▸ Assigned task: In full and word for word, give the records again.

▸ Stored data:

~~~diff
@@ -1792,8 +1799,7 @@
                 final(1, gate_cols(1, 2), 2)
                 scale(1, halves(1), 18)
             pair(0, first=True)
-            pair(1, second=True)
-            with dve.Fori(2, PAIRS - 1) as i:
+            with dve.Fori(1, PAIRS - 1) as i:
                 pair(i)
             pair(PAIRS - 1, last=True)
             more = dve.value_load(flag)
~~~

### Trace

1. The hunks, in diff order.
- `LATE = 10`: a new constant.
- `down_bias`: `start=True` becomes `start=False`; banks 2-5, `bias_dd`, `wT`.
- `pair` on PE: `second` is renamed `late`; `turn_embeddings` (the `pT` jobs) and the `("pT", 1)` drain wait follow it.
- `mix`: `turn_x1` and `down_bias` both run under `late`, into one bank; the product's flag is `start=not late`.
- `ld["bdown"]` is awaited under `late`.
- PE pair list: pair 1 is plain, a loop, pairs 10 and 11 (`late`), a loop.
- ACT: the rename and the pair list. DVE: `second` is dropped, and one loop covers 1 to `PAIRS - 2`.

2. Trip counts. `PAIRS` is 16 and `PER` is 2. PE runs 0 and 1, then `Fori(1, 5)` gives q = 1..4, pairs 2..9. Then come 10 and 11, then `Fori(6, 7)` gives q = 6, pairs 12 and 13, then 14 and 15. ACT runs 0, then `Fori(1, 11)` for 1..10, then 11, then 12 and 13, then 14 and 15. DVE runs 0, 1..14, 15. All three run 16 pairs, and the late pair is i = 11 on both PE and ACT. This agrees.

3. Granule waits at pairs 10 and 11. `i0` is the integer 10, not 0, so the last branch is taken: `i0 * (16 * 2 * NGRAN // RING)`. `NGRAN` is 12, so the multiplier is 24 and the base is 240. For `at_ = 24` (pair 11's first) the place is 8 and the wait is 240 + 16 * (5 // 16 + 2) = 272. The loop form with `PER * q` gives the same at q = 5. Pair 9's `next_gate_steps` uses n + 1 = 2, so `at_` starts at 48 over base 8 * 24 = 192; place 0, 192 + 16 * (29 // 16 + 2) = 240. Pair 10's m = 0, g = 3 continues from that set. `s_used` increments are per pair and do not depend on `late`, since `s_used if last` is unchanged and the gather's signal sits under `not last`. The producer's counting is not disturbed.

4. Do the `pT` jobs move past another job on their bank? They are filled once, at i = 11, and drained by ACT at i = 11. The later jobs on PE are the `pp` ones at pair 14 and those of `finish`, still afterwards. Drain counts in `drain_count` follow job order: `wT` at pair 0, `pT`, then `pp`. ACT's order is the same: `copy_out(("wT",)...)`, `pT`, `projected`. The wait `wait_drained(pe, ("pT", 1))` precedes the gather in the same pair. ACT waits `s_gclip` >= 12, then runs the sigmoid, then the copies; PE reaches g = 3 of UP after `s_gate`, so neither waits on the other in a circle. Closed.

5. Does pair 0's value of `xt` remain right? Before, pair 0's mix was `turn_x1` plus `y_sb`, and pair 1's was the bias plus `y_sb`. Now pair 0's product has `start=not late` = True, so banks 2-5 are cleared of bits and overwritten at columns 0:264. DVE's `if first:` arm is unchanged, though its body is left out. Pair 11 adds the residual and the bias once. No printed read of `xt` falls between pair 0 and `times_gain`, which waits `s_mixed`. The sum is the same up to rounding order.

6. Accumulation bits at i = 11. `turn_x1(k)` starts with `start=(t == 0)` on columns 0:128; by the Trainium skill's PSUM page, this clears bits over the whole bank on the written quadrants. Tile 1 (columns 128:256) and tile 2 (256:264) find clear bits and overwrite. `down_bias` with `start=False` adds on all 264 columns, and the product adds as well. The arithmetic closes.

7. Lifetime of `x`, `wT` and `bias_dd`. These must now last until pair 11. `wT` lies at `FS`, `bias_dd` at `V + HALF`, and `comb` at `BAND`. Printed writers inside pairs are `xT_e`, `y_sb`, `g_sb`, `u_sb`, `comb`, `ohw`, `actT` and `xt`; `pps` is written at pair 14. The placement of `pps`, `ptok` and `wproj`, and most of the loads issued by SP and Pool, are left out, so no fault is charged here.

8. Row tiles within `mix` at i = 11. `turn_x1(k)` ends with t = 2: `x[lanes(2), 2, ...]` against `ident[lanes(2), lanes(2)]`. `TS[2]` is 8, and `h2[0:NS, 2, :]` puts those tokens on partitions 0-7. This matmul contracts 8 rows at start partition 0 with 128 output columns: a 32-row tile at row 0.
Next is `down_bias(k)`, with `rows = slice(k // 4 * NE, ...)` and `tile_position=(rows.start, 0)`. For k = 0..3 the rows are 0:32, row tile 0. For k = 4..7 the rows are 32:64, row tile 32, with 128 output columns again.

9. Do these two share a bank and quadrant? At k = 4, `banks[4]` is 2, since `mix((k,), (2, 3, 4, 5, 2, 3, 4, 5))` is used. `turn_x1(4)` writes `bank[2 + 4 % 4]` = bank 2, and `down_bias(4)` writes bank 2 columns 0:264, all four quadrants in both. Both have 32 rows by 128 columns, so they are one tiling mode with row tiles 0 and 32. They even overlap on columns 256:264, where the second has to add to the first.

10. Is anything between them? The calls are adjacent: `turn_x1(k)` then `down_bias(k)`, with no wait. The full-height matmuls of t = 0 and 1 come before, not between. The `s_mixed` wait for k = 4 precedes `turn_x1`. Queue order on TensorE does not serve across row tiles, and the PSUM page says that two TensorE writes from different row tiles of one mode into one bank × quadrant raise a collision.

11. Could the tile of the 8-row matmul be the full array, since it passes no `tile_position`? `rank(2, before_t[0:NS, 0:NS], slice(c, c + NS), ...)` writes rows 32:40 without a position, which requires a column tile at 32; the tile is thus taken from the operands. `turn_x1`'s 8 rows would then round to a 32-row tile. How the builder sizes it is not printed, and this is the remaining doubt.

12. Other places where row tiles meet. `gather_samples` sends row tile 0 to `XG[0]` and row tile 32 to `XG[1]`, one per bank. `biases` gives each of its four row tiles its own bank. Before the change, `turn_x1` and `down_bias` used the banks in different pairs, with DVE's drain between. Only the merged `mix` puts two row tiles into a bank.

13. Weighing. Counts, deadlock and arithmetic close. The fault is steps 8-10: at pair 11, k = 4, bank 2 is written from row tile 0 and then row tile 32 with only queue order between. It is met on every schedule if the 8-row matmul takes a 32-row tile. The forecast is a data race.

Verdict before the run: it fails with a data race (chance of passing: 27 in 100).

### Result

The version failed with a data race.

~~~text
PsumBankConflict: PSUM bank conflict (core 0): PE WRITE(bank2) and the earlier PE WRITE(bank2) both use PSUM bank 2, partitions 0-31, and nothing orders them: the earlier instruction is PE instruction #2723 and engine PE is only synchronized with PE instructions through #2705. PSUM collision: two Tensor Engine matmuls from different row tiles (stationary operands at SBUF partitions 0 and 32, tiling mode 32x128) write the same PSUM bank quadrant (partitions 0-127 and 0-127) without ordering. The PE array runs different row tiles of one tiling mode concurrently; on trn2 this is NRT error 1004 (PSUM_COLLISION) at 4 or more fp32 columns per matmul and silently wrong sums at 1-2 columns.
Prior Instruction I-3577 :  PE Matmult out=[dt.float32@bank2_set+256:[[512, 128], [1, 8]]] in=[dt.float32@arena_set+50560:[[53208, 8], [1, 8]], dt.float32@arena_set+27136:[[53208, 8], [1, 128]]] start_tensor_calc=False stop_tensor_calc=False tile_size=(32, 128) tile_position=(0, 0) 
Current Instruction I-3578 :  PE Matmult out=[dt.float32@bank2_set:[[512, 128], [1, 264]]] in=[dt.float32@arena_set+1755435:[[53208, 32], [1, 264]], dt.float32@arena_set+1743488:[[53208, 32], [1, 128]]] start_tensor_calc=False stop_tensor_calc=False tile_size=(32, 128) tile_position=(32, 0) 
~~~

▸ Final answer:
~~~diff
@@ -1792,8 +1799,7 @@
                 final(1, gate_cols(1, 2), 2)
                 scale(1, halves(1), 18)
             pair(0, first=True)
-            pair(1, second=True)
-            with dve.Fori(2, PAIRS - 1) as i:
+            with dve.Fori(1, PAIRS - 1) as i:
                 pair(i)
             pair(PAIRS - 1, last=True)
             more = dve.value_load(flag)
~~~

### Trace

1. The hunks, in diff order.
- `LATE = 10`: a new constant.
- `down_bias`: `start=True` becomes `start=False`; banks 2-5, `bias_dd`, `wT`.
- `pair` on PE: `second` is renamed `late`; `turn_embeddings` (the `pT` jobs) and the `("pT", 1)` drain wait follow it.
- `mix`: `turn_x1` and `down_bias` both run under `late`, into one bank; the product's flag is `start=not late`.
- `ld["bdown"]` is awaited under `late`.
- PE pair list: pair 1 is plain, a loop, pairs 10 and 11 (`late`), a loop.
- ACT: the rename and the pair list. DVE: `second` is dropped, and one loop covers 1 to `PAIRS - 2`.

2. Trip counts. `PAIRS` is 16 and `PER` is 2. PE runs 0 and 1, then `Fori(1, 5)` gives q = 1..4, pairs 2..9. Then come 10 and 11, then `Fori(6, 7)` gives q = 6, pairs 12 and 13, then 14 and 15. ACT runs 0, then `Fori(1, 11)` for 1..10, then 11, then 12 and 13, then 14 and 15. DVE runs 0, 1..14, 15. All three run 16 pairs, and the late pair is i = 11 on both PE and ACT. This agrees.

3. Granule waits at pairs 10 and 11. `i0` is the integer 10, not 0, so the last branch is taken: `i0 * (16 * 2 * NGRAN // RING)`. `NGRAN` is 12, so the multiplier is 24 and the base is 240. For `at_ = 24` (pair 11's first) the place is 8 and the wait is 240 + 16 * (5 // 16 + 2) = 272. The loop form with `PER * q` gives the same at q = 5. Pair 9's `next_gate_steps` uses n + 1 = 2, so `at_` starts at 48 over base 8 * 24 = 192; place 0, 192 + 16 * (29 // 16 + 2) = 240. Pair 10's m = 0, g = 3 continues from that set. `s_used` increments are per pair and do not depend on `late`, since `s_used if last` is unchanged and the gather's signal sits under `not last`. The producer's counting is not disturbed.

4. Do the `pT` jobs move past another job on their bank? They are filled once, at i = 11, and drained by ACT at i = 11. The later jobs on PE are the `pp` ones at pair 14 and those of `finish`, still afterwards. Drain counts in `drain_count` follow job order: `wT` at pair 0, `pT`, then `pp`. ACT's order is the same: `copy_out(("wT",)...)`, `pT`, `projected`. The wait `wait_drained(pe, ("pT", 1))` precedes the gather in the same pair. ACT waits `s_gclip` >= 12, then runs the sigmoid, then the copies; PE reaches g = 3 of UP after `s_gate`, so neither waits on the other in a circle. Closed.

5. Does pair 0's value of `xt` remain right? Before, pair 0's mix was `turn_x1` plus `y_sb`, and pair 1's was the bias plus `y_sb`. Now pair 0's product has `start=not late` = True, so banks 2-5 are cleared of bits and overwritten at columns 0:264. DVE's `if first:` arm is unchanged, though its body is left out. Pair 11 adds the residual and the bias once. No printed read of `xt` falls between pair 0 and `times_gain`, which waits `s_mixed`. The sum is the same up to rounding order.

6. Accumulation bits at i = 11. `turn_x1(k)` starts with `start=(t == 0)` on columns 0:128; by the Trainium skill's PSUM page, this clears bits over the whole bank on the written quadrants. Tile 1 (columns 128:256) and tile 2 (256:264) find clear bits and overwrite. `down_bias` with `start=False` adds on all 264 columns, and the product adds as well. The arithmetic closes.

7. Lifetime of `x`, `wT` and `bias_dd`. These must now last until pair 11. `wT` lies at `FS`, `bias_dd` at `V + HALF`, and `comb` at `BAND`. Printed writers inside pairs are `xT_e`, `y_sb`, `g_sb`, `u_sb`, `comb`, `ohw`, `actT` and `xt`; `pps` is written at pair 14. The placement of `pps`, `ptok` and `wproj`, and most of the loads issued by SP and Pool, are left out, so no fault is charged here.

8. Row tiles within `mix` at i = 11. `turn_x1(k)` ends with t = 2: `x[lanes(2), 2, ...]` against `ident[lanes(2), lanes(2)]`. `TS[2]` is 8, and `h2[0:NS, 2, :]` puts those tokens on partitions 0-7. This matmul contracts 8 rows at start partition 0 with 128 output columns: a 32-row tile at row 0.
Next is `down_bias(k)`, with `rows = slice(k // 4 * NE, ...)` and `tile_position=(rows.start, 0)`. For k = 0..3 the rows are 0:32, row tile 0. For k = 4..7 the rows are 32:64, row tile 32, with 128 output columns again.

9. Do these two share a bank and quadrant? At k = 4, `banks[4]` is 2, since `mix((k,), (2, 3, 4, 5, 2, 3, 4, 5))` is used. `turn_x1(4)` writes `bank[2 + 4 % 4]` = bank 2, and `down_bias(4)` writes bank 2 columns 0:264, all four quadrants in both. Both have 32 rows by 128 columns, so they are one tiling mode with row tiles 0 and 32. They even overlap on columns 256:264, where the second has to add to the first.

10. Is anything between them? The calls are adjacent: `turn_x1(k)` then `down_bias(k)`, with no wait. The full-height matmuls of t = 0 and 1 come before, not between. The `s_mixed` wait for k = 4 precedes `turn_x1`. Queue order on TensorE does not serve across row tiles, and the PSUM page says that two TensorE writes from different row tiles of one mode into one bank × quadrant raise a collision.

11. Could the tile of the 8-row matmul be the full array, since it passes no `tile_position`? `rank(2, before_t[0:NS, 0:NS], slice(c, c + NS), ...)` writes rows 32:40 without a position, which requires a column tile at 32; the tile is thus taken from the operands. `turn_x1`'s 8 rows would then round to a 32-row tile. How the builder sizes it is not printed, and this is the remaining doubt.

12. Other places where row tiles meet. `gather_samples` sends row tile 0 to `XG[0]` and row tile 32 to `XG[1]`, one per bank. `biases` gives each of its four row tiles its own bank. Before the change, `turn_x1` and `down_bias` used the banks in different pairs, with DVE's drain between. Only the merged `mix` puts two row tiles into a bank.

13. Weighing. Counts, deadlock and arithmetic close. The fault is steps 8-10: at pair 11, k = 4, bank 2 is written from row tile 0 and then row tile 32 with only queue order between. It is met on every schedule if the 8-row matmul takes a 32-row tile. The forecast is a data race.

Verdict before the run: it fails with a data race (chance of passing: 27 in 100).

### Result

The version failed with a data race.

~~~text
PsumBankConflict: PSUM bank conflict (core 0): PE WRITE(bank2) and the earlier PE WRITE(bank2) both use PSUM bank 2, partitions 0-31, and nothing orders them: the earlier instruction is PE instruction #2723 and engine PE is only synchronized with PE instructions through #2705. PSUM collision: two Tensor Engine matmuls from different row tiles (stationary operands at SBUF partitions 0 and 32, tiling mode 32x128) write the same PSUM bank quadrant (partitions 0-127 and 0-127) without ordering. The PE array runs different row tiles of one tiling mode concurrently; on trn2 this is NRT error 1004 (PSUM_COLLISION) at 4 or more fp32 columns per matmul and silently wrong sums at 1-2 columns.
Prior Instruction I-3577 :  PE Matmult out=[dt.float32@bank2_set+256:[[512, 128], [1, 8]]] in=[dt.float32@arena_set+50560:[[53208, 8], [1, 8]], dt.float32@arena_set+27136:[[53208, 8], [1, 128]]] start_tensor_calc=False stop_tensor_calc=False tile_size=(32, 128) tile_position=(0, 0) 
Current Instruction I-3578 :  PE Matmult out=[dt.float32@bank2_set:[[512, 128], [1, 264]]] in=[dt.float32@arena_set+1755435:[[53208, 32], [1, 264]], dt.float32@arena_set+1743488:[[53208, 32], [1, 128]]] start_tensor_calc=False stop_tensor_calc=False tile_size=(32, 128) tile_position=(32, 0) 
~~~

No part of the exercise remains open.